[Recorded data]
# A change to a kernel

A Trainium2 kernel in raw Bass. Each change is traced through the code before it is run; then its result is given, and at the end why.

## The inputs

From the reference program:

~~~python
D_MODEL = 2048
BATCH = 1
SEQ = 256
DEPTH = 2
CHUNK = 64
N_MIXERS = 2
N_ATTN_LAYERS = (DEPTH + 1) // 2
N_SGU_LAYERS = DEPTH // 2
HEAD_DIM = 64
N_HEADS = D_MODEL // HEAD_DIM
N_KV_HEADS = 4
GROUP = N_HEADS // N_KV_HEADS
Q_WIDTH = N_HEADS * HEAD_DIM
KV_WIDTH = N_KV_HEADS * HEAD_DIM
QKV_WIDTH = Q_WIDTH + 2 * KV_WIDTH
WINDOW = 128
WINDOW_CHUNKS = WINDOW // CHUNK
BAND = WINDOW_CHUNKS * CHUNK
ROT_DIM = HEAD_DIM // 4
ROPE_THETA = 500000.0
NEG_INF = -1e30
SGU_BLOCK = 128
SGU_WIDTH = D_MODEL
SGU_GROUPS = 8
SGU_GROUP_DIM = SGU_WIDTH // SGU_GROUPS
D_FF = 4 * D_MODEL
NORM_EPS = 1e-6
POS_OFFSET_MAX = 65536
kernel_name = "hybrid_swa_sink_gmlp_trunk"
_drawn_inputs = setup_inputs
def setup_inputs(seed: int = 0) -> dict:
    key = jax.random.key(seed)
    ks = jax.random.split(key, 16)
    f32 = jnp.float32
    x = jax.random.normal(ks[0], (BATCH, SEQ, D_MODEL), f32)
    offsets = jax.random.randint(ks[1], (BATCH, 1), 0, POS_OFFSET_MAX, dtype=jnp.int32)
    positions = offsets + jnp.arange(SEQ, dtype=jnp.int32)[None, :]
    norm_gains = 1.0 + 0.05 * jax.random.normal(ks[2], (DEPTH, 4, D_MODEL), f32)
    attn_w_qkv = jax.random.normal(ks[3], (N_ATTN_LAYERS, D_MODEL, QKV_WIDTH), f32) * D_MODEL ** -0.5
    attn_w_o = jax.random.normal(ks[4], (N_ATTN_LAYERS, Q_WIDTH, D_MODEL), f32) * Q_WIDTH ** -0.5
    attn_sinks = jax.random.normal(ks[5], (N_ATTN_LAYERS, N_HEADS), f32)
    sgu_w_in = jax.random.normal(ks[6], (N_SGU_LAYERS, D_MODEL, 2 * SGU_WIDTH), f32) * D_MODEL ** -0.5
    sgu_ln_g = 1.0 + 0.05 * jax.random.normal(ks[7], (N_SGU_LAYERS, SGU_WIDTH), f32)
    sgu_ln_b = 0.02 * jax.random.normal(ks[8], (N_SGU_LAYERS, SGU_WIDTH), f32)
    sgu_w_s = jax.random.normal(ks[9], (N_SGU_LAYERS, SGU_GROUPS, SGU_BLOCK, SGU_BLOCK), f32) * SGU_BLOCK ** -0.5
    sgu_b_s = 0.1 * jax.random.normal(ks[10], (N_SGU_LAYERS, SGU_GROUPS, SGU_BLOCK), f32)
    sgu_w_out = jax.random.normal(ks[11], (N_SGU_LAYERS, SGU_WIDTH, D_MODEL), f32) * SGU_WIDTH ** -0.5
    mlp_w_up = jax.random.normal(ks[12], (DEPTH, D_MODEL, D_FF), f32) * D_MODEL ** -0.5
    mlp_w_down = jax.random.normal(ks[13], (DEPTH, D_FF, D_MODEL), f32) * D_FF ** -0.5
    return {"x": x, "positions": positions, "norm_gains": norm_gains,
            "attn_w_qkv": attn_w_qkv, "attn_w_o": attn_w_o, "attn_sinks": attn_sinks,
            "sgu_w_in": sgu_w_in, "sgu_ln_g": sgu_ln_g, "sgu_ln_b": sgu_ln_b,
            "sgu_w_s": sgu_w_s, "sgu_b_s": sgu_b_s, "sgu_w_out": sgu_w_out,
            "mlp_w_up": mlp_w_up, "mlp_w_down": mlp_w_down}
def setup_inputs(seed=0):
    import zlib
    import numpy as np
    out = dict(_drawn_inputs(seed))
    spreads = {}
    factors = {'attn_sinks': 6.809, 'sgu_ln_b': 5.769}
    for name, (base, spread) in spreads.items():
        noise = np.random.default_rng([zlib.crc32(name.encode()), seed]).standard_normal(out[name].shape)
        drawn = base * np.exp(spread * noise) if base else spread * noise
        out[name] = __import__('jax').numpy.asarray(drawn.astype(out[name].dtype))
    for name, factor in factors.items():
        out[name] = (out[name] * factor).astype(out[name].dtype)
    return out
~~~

● **Exercise instructions**
Using the data above, repeat exactly the lines that begin at the line with "key = jax.random.key(seed)" and end at the line with "sgu_ln_b = 0.02", both ends included.

● **Problem solution**
    key = jax.random.key(seed)
    ks = jax.random.split(key, 16)
    f32 = jnp.float32
    x = jax.random.normal(ks[0], (BATCH, SEQ, D_MODEL), f32)
    offsets = jax.random.randint(ks[1], (BATCH, 1), 0, POS_OFFSET_MAX, dtype=jnp.int32)
    positions = offsets + jnp.arange(SEQ, dtype=jnp.int32)[None, :]
    norm_gains = 1.0 + 0.05 * jax.random.normal(ks[2], (DEPTH, 4, D_MODEL), f32)
    attn_w_qkv = jax.random.normal(ks[3], (N_ATTN_LAYERS, D_MODEL, QKV_WIDTH), f32) * D_MODEL ** -0.5
    attn_w_o = jax.random.normal(ks[4], (N_ATTN_LAYERS, Q_WIDTH, D_MODEL), f32) * Q_WIDTH ** -0.5
    attn_sinks = jax.random.normal(ks[5], (N_ATTN_LAYERS, N_HEADS), f32)
    sgu_w_in = jax.random.normal(ks[6], (N_SGU_LAYERS, D_MODEL, 2 * SGU_WIDTH), f32) * D_MODEL ** -0.5
    sgu_ln_g = 1.0 + 0.05 * jax.random.normal(ks[7], (N_SGU_LAYERS, SGU_WIDTH), f32)
    sgu_ln_b = 0.02 * jax.random.normal(ks[8], (N_SGU_LAYERS, SGU_WIDTH), f32)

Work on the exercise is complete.